- What the exercise asks: Count every line below that contains "four", then give that count and nothing else.

- Stored data:
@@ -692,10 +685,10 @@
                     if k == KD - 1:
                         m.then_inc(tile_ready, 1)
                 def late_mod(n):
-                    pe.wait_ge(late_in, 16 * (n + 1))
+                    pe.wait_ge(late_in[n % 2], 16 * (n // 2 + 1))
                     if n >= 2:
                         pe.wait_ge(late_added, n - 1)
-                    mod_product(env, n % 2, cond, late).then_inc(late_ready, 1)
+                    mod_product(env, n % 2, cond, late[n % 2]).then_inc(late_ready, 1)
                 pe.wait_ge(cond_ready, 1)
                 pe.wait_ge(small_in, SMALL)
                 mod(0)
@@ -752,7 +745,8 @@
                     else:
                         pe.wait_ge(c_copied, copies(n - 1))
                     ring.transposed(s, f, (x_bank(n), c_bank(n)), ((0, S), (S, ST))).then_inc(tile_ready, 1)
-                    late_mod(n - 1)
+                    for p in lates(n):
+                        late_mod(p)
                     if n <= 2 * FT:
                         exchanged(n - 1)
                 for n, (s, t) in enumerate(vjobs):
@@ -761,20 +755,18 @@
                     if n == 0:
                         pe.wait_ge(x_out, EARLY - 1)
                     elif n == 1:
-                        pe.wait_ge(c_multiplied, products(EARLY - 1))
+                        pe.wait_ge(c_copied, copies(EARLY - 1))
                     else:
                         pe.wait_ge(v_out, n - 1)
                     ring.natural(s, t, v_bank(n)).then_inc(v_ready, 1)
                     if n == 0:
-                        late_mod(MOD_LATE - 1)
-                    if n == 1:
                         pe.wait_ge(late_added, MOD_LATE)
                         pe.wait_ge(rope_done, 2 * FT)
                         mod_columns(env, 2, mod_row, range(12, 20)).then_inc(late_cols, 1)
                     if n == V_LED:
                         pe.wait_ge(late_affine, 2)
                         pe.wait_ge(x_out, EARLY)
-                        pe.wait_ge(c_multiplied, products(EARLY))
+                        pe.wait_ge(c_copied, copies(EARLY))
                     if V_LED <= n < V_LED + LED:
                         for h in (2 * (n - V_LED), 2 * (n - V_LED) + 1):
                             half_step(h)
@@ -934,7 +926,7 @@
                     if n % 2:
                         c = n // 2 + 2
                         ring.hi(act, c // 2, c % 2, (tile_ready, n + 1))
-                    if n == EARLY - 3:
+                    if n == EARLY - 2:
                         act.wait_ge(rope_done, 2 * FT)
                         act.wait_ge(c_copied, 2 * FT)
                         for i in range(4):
...
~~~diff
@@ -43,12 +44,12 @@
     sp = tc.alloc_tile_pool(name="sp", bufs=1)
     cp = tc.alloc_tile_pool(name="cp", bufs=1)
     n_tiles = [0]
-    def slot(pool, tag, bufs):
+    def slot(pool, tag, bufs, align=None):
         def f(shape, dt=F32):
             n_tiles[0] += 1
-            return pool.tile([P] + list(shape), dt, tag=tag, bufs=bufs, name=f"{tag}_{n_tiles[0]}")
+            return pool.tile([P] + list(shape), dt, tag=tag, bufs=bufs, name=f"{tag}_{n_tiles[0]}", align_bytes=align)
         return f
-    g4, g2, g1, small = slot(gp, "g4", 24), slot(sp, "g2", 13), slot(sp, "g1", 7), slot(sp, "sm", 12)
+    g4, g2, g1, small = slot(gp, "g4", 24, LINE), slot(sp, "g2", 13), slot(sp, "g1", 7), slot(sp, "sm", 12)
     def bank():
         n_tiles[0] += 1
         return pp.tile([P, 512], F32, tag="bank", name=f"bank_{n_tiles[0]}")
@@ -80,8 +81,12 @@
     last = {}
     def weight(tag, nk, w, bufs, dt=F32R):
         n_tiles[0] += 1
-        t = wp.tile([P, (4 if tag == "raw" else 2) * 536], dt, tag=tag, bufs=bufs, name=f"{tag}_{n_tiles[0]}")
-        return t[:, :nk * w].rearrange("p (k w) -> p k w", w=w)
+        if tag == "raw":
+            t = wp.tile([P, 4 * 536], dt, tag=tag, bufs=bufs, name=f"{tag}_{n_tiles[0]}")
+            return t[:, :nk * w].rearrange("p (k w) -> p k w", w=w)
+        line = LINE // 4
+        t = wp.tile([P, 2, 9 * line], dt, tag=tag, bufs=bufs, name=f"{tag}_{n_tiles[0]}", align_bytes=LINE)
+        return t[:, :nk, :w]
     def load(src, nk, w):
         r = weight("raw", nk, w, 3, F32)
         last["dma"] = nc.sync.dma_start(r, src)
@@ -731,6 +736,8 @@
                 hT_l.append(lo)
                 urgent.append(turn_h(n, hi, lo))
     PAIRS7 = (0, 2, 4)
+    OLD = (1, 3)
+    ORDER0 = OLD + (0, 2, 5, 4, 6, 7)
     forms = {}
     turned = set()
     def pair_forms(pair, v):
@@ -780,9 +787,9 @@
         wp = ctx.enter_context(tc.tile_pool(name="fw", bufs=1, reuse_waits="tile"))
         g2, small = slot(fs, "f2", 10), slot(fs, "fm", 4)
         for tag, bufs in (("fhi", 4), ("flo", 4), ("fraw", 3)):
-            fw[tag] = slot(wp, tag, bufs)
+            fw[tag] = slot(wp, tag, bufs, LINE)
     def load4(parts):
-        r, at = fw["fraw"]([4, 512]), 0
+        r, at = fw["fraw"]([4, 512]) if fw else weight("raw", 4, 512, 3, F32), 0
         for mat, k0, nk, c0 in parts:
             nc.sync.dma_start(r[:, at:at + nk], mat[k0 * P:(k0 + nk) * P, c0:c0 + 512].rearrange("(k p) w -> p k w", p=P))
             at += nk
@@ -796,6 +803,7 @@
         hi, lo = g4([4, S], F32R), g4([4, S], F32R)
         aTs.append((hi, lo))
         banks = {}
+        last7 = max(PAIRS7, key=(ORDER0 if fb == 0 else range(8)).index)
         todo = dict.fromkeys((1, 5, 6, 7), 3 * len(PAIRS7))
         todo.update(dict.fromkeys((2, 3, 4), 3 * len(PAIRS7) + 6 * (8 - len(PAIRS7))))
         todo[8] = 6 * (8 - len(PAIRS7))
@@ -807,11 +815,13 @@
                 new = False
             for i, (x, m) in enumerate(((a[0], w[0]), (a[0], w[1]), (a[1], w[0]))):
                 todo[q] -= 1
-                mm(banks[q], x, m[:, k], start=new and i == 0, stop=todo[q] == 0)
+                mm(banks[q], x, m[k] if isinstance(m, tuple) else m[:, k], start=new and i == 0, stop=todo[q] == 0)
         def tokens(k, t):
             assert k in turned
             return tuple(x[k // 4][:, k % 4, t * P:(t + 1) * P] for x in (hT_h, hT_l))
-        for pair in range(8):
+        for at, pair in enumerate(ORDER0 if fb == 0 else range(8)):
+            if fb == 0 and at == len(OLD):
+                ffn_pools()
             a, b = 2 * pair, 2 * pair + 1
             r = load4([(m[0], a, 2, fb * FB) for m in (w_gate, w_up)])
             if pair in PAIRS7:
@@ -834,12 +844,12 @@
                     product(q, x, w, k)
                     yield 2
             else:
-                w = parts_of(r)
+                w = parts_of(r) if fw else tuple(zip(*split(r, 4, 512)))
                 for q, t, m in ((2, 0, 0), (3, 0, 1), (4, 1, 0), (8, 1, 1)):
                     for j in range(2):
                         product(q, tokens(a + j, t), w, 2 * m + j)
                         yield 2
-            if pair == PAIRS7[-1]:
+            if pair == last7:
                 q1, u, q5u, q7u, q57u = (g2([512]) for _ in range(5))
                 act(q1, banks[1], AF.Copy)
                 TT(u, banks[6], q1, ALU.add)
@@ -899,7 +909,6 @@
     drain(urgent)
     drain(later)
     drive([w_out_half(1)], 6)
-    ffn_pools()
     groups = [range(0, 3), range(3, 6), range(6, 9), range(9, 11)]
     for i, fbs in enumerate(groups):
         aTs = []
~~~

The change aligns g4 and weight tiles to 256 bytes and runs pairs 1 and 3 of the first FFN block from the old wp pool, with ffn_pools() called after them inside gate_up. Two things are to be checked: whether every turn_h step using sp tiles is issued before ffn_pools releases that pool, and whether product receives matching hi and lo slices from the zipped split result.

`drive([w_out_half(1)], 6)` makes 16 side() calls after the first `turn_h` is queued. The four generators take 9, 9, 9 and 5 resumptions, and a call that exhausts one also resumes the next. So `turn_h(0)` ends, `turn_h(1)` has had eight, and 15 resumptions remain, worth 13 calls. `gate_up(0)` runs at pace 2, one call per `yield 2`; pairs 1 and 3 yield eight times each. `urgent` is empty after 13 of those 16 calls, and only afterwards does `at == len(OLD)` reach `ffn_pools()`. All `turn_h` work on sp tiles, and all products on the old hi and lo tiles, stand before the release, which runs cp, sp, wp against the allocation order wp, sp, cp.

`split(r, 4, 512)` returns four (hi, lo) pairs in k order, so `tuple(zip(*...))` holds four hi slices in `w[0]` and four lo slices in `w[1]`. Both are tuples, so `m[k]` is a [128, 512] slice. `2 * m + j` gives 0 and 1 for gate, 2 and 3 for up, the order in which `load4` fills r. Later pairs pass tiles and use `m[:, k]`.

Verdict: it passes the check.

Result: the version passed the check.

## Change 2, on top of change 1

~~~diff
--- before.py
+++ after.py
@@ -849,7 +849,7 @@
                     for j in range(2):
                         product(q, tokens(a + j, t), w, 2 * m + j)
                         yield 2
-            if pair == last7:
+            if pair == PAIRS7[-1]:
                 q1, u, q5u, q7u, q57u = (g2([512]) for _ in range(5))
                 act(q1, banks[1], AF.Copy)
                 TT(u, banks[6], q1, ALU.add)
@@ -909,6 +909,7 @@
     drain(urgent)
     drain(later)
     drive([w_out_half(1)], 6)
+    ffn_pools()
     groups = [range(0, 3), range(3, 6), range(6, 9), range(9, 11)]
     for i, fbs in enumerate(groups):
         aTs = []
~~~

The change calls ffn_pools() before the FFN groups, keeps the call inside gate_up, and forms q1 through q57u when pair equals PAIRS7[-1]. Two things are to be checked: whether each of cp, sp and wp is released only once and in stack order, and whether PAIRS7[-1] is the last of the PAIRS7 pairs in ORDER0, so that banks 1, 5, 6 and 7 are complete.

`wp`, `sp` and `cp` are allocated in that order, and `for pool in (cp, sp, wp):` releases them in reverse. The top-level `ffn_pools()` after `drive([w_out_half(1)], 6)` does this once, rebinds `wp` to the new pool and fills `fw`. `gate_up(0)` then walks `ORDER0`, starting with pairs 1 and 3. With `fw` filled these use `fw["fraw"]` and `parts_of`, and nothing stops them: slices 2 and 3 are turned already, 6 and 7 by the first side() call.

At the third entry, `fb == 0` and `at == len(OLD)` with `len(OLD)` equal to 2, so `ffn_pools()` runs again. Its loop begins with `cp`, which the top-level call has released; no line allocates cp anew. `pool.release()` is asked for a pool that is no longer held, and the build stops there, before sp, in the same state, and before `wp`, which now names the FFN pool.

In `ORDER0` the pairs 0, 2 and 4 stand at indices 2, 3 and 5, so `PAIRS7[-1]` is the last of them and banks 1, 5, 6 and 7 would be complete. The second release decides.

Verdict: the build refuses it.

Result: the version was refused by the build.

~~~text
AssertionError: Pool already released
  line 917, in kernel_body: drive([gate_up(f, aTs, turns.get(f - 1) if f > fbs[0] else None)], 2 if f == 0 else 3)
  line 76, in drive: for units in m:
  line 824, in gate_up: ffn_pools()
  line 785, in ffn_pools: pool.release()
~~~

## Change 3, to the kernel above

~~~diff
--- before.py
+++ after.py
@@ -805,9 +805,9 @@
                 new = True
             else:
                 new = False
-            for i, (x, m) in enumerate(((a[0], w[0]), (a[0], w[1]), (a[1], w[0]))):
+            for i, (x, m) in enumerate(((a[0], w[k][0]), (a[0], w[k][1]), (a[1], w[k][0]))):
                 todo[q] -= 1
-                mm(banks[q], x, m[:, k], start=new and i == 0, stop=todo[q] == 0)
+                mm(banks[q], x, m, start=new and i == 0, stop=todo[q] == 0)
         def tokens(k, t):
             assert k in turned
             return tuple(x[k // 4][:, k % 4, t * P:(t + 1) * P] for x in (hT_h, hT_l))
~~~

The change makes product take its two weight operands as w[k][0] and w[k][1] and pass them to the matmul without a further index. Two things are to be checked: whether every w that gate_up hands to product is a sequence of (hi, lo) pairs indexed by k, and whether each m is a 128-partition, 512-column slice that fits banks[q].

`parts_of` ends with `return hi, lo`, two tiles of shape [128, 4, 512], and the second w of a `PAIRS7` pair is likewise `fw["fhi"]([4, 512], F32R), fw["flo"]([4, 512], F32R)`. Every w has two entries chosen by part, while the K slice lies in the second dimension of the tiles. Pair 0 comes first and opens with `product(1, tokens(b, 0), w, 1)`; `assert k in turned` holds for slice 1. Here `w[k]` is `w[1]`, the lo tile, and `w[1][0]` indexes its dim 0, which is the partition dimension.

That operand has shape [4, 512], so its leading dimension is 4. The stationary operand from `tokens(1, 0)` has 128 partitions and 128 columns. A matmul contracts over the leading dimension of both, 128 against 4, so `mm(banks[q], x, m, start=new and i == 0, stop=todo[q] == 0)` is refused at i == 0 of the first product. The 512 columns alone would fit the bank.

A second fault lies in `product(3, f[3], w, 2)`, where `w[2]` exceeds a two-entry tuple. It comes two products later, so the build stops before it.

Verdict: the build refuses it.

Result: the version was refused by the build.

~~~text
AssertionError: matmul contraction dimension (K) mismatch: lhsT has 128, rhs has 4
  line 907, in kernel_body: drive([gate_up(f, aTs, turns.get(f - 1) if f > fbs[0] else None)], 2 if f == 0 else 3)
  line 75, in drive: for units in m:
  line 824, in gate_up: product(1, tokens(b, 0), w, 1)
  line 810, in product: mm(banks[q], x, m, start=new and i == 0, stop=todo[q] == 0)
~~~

- Response: 2